Data to use START

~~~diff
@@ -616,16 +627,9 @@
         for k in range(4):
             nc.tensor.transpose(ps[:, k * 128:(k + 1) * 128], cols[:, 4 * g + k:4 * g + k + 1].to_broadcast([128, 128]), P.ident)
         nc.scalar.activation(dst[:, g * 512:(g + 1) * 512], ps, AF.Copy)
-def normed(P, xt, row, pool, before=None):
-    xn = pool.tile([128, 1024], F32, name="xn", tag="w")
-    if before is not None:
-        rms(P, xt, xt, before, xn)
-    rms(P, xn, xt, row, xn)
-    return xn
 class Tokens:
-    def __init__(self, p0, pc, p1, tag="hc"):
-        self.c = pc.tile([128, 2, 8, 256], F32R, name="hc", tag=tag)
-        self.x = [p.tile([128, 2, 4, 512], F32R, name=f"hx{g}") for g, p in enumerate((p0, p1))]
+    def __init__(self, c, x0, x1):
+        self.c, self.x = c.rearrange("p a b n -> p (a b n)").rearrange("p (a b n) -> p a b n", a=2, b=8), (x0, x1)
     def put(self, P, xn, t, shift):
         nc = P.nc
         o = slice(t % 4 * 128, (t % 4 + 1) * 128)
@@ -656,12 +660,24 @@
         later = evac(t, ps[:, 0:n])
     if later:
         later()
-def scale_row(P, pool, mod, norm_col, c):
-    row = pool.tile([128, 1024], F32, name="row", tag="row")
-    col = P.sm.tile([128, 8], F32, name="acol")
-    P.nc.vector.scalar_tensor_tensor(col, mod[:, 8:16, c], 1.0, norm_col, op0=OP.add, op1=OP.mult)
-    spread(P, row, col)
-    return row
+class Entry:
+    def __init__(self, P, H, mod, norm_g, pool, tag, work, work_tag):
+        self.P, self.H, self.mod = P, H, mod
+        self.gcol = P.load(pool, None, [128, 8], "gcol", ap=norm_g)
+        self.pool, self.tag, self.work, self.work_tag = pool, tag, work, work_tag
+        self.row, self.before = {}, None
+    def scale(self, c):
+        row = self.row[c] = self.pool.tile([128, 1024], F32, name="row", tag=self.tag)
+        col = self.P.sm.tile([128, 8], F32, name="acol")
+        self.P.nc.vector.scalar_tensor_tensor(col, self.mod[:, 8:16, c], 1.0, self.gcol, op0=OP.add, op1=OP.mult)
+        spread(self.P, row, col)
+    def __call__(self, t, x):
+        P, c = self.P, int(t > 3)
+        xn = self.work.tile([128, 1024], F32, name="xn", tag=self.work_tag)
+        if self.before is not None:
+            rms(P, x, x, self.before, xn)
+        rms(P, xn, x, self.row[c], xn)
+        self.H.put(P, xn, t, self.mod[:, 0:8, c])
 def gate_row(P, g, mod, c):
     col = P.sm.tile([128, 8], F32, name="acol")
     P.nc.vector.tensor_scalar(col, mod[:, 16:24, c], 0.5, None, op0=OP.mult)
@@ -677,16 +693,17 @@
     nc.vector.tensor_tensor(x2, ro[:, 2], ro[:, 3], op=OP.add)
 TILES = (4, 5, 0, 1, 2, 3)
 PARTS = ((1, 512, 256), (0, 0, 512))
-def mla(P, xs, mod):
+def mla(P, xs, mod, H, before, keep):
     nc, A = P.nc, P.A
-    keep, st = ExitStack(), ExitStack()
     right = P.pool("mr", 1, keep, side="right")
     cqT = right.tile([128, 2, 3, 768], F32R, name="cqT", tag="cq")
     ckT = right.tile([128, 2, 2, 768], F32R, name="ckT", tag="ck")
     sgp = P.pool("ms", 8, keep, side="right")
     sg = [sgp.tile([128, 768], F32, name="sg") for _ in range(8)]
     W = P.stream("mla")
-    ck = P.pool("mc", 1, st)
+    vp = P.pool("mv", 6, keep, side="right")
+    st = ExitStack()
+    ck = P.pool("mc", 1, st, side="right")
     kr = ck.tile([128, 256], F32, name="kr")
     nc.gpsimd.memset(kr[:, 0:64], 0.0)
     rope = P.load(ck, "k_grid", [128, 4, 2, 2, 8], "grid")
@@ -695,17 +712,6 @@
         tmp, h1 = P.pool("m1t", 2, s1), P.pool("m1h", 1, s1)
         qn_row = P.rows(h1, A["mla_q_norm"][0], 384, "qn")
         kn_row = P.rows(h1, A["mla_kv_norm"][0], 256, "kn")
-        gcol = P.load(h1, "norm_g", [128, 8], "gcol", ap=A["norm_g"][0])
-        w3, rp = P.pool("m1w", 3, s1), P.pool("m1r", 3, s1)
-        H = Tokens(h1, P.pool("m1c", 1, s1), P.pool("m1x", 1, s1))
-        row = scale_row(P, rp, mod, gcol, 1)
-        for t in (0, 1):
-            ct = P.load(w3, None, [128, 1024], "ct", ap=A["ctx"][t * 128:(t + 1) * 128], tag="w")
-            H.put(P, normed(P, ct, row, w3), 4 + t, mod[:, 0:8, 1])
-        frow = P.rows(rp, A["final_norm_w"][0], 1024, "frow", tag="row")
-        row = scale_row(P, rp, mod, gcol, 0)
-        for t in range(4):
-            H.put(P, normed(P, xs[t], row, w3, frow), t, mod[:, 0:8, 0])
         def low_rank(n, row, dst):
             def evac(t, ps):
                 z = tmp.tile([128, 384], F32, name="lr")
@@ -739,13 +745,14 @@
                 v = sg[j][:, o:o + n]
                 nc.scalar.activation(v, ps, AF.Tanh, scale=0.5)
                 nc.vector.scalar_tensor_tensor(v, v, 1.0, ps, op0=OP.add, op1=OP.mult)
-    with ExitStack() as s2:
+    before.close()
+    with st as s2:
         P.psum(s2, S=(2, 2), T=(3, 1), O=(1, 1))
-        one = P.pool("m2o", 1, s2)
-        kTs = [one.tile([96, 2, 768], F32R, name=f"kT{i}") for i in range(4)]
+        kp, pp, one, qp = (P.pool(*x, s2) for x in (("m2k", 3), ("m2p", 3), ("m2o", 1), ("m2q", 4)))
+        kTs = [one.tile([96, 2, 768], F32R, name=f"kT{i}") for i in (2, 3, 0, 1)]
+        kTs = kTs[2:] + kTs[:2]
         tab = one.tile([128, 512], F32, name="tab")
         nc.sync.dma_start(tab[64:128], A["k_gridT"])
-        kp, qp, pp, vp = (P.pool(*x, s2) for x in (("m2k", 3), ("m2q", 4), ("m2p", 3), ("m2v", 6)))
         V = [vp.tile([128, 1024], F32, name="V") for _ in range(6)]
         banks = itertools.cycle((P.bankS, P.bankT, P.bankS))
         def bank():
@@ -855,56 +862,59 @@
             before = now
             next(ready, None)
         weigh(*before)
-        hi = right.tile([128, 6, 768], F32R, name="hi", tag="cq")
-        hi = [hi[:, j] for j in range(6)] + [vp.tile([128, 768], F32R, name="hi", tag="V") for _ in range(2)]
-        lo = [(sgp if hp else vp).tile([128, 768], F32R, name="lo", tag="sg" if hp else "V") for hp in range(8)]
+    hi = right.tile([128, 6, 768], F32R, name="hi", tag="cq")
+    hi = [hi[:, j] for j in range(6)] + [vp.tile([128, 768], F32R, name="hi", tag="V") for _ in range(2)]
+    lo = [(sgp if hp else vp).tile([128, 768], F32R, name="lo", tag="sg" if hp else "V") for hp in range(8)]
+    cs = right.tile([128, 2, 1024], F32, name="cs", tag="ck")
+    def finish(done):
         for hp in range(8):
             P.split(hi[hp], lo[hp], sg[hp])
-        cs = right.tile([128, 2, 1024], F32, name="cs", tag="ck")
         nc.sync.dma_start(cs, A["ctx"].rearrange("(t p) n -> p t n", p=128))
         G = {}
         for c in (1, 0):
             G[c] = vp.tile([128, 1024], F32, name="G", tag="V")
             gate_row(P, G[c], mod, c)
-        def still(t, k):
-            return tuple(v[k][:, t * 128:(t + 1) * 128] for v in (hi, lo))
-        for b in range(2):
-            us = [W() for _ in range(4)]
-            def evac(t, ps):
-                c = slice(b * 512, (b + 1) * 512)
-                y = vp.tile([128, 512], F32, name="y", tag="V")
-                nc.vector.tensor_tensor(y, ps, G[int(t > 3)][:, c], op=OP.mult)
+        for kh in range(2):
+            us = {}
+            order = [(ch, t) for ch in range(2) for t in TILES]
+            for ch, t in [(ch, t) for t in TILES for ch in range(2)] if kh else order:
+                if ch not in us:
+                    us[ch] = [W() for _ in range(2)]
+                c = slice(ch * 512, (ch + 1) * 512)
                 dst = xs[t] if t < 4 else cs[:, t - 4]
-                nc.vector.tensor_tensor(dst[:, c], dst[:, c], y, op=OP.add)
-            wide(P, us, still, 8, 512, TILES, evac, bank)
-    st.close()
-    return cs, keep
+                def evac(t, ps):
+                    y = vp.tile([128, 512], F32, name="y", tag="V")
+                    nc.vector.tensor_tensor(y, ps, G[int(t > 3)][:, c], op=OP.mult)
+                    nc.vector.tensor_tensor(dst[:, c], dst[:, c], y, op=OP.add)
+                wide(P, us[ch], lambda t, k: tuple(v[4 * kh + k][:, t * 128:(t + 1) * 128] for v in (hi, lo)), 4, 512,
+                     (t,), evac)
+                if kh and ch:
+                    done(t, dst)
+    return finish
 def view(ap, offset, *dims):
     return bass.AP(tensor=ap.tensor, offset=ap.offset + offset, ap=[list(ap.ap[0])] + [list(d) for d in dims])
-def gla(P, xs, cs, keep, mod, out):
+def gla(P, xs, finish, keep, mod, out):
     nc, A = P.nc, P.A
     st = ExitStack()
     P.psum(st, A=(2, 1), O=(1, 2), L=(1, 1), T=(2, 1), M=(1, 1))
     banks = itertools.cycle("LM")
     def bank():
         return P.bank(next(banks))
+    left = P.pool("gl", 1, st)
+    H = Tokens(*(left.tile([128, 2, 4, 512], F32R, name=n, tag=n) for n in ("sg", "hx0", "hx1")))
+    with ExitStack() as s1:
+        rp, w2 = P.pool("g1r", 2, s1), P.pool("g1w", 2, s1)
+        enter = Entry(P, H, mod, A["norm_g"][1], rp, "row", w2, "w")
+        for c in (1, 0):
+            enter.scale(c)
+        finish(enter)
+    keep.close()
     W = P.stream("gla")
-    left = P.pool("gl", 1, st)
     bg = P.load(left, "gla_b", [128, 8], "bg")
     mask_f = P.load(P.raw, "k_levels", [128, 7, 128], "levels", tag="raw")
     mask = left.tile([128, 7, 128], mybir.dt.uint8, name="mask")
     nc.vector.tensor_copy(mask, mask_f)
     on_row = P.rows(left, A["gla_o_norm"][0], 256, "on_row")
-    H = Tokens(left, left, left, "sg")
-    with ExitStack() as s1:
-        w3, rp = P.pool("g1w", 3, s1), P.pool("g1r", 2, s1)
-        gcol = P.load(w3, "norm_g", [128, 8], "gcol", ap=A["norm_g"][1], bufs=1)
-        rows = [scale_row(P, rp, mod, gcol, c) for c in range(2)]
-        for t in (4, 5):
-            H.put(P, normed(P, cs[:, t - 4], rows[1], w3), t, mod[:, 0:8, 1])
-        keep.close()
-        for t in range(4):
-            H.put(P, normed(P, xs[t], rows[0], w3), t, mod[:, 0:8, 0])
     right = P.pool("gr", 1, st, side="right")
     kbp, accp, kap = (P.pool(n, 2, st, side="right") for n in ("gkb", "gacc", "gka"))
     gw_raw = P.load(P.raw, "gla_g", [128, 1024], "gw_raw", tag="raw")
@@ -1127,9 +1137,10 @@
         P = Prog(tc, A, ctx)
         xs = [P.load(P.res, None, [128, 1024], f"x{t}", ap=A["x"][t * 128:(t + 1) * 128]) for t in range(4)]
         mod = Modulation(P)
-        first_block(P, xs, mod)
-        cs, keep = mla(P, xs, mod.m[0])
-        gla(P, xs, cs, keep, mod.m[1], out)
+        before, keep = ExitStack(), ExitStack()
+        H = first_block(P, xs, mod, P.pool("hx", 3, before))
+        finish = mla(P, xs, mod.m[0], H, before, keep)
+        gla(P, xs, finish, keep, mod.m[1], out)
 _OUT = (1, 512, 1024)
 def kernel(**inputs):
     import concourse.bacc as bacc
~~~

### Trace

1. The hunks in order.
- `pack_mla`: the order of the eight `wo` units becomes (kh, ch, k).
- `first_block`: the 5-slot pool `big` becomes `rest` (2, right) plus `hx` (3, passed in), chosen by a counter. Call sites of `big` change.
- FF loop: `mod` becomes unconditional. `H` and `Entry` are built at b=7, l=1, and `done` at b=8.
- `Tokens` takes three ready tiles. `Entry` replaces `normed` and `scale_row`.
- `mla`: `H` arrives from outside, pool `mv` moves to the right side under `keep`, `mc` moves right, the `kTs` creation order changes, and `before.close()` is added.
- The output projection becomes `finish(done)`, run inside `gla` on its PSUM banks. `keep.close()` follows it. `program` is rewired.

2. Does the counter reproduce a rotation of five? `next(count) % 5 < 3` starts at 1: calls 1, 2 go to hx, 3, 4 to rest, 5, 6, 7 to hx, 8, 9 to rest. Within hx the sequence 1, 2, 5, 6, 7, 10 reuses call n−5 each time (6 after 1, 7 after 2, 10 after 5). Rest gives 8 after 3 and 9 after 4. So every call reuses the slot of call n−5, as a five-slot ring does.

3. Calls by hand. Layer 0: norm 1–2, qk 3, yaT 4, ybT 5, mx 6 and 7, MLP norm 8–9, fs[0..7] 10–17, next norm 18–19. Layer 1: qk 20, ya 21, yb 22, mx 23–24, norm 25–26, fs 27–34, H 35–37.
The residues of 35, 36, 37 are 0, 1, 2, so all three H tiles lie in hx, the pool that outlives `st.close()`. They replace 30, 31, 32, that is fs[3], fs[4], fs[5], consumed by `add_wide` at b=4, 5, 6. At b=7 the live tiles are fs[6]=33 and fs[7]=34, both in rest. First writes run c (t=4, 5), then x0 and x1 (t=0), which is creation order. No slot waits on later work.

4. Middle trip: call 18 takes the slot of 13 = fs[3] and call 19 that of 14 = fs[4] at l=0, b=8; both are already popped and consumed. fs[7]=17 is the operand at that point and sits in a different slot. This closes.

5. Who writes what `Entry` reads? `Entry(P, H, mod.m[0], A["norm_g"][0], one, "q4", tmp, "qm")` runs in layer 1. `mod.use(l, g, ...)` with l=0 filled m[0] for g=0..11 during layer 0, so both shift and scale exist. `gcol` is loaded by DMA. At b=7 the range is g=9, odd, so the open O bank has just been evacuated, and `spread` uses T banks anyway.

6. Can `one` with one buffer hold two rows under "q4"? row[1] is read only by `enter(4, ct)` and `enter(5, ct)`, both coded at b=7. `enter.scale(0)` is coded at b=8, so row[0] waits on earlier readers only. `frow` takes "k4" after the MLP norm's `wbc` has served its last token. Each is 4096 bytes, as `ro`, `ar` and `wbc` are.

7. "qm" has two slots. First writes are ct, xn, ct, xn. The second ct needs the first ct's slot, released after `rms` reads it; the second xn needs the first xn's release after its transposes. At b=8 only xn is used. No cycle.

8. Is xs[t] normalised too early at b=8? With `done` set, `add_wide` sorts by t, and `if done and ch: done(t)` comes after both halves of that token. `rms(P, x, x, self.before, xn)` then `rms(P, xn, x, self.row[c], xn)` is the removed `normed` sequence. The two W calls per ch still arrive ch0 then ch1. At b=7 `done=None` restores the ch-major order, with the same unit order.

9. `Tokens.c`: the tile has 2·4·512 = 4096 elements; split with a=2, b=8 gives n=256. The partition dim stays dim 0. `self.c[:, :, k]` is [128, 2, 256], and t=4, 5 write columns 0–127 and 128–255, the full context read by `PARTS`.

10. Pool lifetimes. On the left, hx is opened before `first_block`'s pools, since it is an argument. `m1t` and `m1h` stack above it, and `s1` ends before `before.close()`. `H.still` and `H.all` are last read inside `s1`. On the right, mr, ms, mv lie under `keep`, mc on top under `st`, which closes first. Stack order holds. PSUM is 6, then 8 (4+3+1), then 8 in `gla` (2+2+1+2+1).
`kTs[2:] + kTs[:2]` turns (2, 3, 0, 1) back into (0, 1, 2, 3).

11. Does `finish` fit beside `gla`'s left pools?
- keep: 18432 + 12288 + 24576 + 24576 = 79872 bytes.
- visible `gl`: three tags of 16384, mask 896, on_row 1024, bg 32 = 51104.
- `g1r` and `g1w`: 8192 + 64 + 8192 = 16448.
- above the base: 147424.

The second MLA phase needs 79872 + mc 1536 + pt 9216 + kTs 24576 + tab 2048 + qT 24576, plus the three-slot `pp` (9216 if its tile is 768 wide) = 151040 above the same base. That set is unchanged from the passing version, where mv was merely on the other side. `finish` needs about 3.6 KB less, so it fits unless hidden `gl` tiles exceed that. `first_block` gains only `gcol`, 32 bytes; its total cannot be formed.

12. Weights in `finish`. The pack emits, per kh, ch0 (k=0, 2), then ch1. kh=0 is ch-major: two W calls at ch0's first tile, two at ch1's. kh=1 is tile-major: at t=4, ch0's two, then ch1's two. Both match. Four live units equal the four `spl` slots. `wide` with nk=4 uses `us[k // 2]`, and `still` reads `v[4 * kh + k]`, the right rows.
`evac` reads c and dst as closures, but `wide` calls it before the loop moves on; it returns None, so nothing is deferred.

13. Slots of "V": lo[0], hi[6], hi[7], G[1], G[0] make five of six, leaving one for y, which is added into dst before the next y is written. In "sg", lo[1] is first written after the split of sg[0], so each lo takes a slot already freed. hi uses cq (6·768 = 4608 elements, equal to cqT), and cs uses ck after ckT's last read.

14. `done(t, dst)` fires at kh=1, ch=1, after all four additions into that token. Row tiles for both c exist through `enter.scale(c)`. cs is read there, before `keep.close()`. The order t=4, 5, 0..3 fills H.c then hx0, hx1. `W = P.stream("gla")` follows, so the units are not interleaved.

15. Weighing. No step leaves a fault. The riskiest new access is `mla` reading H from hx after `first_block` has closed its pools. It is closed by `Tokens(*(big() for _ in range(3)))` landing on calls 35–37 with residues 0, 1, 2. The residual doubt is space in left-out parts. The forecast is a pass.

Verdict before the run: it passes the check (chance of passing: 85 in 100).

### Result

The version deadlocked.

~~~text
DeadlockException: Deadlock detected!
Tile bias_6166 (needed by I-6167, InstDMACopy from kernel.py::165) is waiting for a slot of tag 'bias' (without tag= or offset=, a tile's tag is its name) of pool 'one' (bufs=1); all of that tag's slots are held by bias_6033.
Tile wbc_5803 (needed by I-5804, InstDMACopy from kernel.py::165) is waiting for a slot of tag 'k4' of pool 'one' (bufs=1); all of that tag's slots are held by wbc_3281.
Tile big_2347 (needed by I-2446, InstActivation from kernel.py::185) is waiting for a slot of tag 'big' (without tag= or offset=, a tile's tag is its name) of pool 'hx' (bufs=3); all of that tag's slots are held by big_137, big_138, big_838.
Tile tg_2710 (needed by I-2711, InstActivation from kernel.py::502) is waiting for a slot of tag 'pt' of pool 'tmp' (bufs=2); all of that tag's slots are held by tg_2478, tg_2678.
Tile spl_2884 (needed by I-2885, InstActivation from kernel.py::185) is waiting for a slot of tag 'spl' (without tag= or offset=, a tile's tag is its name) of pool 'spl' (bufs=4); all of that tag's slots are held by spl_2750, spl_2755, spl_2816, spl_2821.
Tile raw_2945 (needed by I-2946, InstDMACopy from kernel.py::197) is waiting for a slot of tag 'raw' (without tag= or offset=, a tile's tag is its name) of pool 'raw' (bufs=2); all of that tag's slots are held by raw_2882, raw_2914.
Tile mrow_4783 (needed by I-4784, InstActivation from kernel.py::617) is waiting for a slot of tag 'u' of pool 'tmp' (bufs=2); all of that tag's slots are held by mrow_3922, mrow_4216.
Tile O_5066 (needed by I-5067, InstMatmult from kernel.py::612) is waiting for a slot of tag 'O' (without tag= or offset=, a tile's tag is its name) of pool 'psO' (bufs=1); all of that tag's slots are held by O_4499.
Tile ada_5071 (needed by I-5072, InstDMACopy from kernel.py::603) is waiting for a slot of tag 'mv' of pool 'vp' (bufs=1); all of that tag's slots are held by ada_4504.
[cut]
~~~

Data to use END

About this task ▸ The lines above that hold the word "follows" should be found and copied out.

Final answer ▸
- The output projection becomes `finish(done)`, run inside `gla` on its PSUM banks. `keep.close()` follows it. `program` is rewired.
14. `done(t, dst)` fires at kh=1, ch=1, after all four additions into that token. Row tiles for both c exist through `enter.scale(c)`. cs is read there, before `keep.close()`. The order t=4, 5, 0..3 fills H.c then hx0, hx1. `W = P.stream("gla")` follows, so the units are not interleaved.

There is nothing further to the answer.